_Directions_
Once the line with "on the second." is found in the data, output it and each following line exactly, up to and including the line with "These waits hold.", and nothing before or after.

Top of Entries provided

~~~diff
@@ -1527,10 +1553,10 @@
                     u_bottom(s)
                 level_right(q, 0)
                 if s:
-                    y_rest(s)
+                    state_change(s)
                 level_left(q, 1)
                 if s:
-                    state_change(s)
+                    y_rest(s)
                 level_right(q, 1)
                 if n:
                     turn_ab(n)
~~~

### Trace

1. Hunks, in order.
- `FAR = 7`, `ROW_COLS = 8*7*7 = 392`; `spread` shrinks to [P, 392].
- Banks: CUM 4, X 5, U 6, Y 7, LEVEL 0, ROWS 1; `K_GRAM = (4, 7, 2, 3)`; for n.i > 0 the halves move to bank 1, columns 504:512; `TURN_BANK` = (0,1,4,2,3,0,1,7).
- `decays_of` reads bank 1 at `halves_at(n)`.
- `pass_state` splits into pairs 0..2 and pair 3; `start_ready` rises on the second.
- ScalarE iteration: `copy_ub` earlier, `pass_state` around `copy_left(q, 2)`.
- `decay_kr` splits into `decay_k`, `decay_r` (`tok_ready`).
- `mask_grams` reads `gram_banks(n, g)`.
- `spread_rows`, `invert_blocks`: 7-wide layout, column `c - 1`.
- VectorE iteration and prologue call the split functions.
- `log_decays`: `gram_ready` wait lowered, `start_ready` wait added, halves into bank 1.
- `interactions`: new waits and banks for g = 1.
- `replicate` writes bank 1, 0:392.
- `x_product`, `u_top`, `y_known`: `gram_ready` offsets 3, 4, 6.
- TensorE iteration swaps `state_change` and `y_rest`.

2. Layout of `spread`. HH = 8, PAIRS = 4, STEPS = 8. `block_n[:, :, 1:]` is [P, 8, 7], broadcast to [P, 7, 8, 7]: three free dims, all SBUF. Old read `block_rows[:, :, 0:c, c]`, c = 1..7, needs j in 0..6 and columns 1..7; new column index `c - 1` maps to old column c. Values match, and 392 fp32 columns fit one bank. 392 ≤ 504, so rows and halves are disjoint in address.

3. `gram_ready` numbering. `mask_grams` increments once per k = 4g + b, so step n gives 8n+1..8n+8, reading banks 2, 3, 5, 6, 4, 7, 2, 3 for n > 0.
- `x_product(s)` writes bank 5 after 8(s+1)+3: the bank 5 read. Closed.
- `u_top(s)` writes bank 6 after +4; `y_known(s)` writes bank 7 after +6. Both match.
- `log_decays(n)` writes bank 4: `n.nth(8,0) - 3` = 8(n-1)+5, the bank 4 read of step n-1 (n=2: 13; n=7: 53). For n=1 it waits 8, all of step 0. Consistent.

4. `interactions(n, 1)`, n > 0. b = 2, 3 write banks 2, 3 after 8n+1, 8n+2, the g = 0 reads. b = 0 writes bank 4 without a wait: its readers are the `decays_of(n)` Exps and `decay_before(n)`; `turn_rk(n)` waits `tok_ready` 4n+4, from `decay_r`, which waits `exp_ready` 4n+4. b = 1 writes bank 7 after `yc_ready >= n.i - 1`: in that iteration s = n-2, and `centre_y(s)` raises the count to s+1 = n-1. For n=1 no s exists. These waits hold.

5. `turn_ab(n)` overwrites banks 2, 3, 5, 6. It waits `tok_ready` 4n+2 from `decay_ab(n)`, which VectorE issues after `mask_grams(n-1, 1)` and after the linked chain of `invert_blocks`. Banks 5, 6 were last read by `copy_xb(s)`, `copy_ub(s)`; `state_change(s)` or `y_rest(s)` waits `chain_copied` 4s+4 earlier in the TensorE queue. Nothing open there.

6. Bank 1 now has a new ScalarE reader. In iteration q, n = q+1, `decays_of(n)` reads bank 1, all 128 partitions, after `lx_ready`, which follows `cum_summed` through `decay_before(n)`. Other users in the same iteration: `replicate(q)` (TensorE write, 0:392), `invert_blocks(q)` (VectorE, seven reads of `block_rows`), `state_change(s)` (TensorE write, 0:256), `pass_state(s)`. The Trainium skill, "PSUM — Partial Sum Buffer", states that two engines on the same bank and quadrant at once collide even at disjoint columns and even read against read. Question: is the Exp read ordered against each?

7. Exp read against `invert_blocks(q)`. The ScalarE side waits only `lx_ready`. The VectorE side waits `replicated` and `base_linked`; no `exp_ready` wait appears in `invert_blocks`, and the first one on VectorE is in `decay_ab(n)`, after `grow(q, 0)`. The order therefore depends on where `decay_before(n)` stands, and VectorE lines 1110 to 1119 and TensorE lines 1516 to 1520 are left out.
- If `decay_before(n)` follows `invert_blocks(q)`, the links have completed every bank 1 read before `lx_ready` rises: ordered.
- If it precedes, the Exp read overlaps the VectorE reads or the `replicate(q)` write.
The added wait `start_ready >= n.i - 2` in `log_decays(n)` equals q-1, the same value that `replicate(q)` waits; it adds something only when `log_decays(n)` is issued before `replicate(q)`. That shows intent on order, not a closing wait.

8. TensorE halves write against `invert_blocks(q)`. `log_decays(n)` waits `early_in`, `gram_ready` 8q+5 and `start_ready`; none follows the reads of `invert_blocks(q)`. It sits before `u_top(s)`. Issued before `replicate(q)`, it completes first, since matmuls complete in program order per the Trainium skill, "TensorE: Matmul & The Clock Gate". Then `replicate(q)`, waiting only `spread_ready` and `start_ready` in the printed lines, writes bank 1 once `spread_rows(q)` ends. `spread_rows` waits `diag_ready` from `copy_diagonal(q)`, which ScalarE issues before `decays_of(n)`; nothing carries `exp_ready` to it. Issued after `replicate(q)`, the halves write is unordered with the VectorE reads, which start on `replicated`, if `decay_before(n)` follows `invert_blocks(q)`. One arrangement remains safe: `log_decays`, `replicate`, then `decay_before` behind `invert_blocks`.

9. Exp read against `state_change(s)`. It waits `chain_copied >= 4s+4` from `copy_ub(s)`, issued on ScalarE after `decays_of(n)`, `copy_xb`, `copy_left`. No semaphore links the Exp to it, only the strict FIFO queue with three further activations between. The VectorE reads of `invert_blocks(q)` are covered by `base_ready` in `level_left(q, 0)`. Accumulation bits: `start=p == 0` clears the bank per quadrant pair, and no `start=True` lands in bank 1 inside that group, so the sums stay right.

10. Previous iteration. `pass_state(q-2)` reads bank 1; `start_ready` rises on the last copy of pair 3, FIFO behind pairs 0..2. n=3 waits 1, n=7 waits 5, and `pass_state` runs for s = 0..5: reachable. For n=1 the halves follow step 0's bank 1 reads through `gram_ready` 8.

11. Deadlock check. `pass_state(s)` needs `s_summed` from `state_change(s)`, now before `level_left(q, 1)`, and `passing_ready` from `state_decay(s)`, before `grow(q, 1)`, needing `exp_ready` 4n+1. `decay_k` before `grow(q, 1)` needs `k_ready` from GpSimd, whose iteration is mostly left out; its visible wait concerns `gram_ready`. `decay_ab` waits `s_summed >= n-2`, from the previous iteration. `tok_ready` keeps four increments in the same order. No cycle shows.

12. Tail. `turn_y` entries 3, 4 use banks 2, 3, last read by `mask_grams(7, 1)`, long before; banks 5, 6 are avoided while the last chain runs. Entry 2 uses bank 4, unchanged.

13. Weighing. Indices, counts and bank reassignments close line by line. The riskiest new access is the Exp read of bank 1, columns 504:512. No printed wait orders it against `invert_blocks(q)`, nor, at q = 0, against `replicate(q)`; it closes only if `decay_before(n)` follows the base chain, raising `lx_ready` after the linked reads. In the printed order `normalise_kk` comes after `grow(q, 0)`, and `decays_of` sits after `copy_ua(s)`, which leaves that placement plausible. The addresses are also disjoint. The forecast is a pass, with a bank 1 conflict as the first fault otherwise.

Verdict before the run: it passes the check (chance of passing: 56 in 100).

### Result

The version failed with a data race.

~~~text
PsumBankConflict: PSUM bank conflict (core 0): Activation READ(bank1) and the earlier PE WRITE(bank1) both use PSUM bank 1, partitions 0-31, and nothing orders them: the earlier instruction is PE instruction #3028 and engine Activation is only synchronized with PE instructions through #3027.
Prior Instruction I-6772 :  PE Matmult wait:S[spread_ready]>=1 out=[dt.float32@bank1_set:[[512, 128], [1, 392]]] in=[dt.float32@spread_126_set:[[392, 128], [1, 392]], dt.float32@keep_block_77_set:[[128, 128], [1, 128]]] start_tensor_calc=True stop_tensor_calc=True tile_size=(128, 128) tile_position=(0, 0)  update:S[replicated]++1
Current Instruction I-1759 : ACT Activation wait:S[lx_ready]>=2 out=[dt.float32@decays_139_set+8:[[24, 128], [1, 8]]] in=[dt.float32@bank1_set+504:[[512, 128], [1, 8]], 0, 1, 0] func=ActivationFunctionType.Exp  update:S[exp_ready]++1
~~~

Bottom of Entries provided

_Response_
- `pass_state` splits into pairs 0..2 and pair 3; `start_ready` rises on the second.
- ScalarE iteration: `copy_ub` earlier, `pass_state` around `copy_left(q, 2)`.
- `decay_kr` splits into `decay_k`, `decay_r` (`tok_ready`).
- `mask_grams` reads `gram_banks(n, g)`.
- `spread_rows`, `invert_blocks`: 7-wide layout, column `c - 1`.
- VectorE iteration and prologue call the split functions.
- `log_decays`: `gram_ready` wait lowered, `start_ready` wait added, halves into bank 1.
- `interactions`: new waits and banks for g = 1.
- `replicate` writes bank 1, 0:392.
- `x_product`, `u_top`, `y_known`: `gram_ready` offsets 3, 4, 6.
- TensorE iteration swaps `state_change` and `y_rest`.

2. Layout of `spread`. HH = 8, PAIRS = 4, STEPS = 8. `block_n[:, :, 1:]` is [P, 8, 7], broadcast to [P, 7, 8, 7]: three free dims, all SBUF. Old read `block_rows[:, :, 0:c, c]`, c = 1..7, needs j in 0..6 and columns 1..7; new column index `c - 1` maps to old column c. Values match, and 392 fp32 columns fit one bank. 392 ≤ 504, so rows and halves are disjoint in address.

3. `gram_ready` numbering. `mask_grams` increments once per k = 4g + b, so step n gives 8n+1..8n+8, reading banks 2, 3, 5, 6, 4, 7, 2, 3 for n > 0.
- `x_product(s)` writes bank 5 after 8(s+1)+3: the bank 5 read. Closed.
- `u_top(s)` writes bank 6 after +4; `y_known(s)` writes bank 7 after +6. Both match.
- `log_decays(n)` writes bank 4: `n.nth(8,0) - 3` = 8(n-1)+5, the bank 4 read of step n-1 (n=2: 13; n=7: 53). For n=1 it waits 8, all of step 0. Consistent.

4. `interactions(n, 1)`, n > 0. b = 2, 3 write banks 2, 3 after 8n+1, 8n+2, the g = 0 reads. b = 0 writes bank 4 without a wait: its readers are the `decays_of(n)` Exps and `decay_before(n)`; `turn_rk(n)` waits `tok_ready` 4n+4, from `decay_r`, which waits `exp_ready` 4n+4. b = 1 writes bank 7 after `yc_ready >= n.i - 1`: in that iteration s = n-2, and `centre_y(s)` raises the count to s+1 = n-1. For n=1 no s exists. These waits hold.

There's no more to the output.